··· Data for this task ···
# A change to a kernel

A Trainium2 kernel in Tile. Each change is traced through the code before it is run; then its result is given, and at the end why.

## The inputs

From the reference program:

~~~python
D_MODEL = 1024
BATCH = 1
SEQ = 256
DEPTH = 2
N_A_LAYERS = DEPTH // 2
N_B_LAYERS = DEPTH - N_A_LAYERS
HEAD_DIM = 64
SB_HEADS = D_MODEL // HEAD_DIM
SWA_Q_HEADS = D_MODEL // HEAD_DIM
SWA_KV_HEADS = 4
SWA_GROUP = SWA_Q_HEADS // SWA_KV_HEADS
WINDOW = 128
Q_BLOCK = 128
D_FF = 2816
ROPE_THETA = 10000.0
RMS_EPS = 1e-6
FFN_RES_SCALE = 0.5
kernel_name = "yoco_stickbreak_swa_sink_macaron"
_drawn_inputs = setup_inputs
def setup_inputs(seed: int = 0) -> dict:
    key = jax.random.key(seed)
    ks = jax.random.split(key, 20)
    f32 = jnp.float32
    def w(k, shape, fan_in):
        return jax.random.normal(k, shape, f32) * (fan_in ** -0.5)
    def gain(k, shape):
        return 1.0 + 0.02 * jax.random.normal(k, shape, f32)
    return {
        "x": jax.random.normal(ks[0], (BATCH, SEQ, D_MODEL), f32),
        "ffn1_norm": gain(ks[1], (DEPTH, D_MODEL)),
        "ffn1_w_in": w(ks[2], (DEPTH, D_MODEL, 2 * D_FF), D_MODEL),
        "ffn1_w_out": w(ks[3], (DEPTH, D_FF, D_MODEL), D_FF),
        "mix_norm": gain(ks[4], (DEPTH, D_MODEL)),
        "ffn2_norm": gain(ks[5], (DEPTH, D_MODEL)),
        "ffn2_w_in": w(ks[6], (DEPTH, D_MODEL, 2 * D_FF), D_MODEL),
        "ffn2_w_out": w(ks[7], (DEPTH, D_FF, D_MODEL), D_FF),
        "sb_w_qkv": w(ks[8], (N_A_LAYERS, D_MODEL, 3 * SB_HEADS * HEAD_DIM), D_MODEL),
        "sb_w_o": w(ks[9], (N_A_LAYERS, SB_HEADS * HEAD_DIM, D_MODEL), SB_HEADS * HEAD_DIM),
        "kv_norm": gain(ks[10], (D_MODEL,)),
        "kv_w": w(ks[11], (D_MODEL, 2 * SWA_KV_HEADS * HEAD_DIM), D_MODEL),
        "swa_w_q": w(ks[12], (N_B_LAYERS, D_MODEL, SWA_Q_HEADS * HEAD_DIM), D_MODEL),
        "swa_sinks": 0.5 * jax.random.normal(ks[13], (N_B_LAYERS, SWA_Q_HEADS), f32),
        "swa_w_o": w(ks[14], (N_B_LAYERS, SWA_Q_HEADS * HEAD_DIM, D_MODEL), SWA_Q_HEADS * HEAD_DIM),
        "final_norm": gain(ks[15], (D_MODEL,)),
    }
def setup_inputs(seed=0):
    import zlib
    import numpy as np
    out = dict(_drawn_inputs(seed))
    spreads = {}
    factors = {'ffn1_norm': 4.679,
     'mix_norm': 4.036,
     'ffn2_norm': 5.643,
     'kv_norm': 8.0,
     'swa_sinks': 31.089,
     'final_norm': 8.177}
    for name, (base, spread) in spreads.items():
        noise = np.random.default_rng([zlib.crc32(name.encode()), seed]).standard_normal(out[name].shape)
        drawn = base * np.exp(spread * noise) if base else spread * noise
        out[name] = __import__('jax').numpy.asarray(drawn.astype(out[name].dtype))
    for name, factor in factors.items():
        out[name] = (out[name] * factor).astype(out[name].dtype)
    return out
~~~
···
Required action — Only one stretch of the data is wanted: the lines from the one with "import zlib" through the last, repeated exactly.

Exercise solution —
    import zlib
    import numpy as np
    out = dict(_drawn_inputs(seed))
    spreads = {}
    factors = {'ffn1_norm': 4.679,
     'mix_norm': 4.036,
     'ffn2_norm': 5.643,
     'kv_norm': 8.0,
     'swa_sinks': 31.089,
     'final_norm': 8.177}
    for name, (base, spread) in spreads.items():
        noise = np.random.default_rng([zlib.crc32(name.encode()), seed]).standard_normal(out[name].shape)
        drawn = base * np.exp(spread * noise) if base else spread * noise
        out[name] = __import__('jax').numpy.asarray(drawn.astype(out[name].dtype))
    for name, factor in factors.items():
        out[name] = (out[name] * factor).astype(out[name].dtype)
    return out
~~~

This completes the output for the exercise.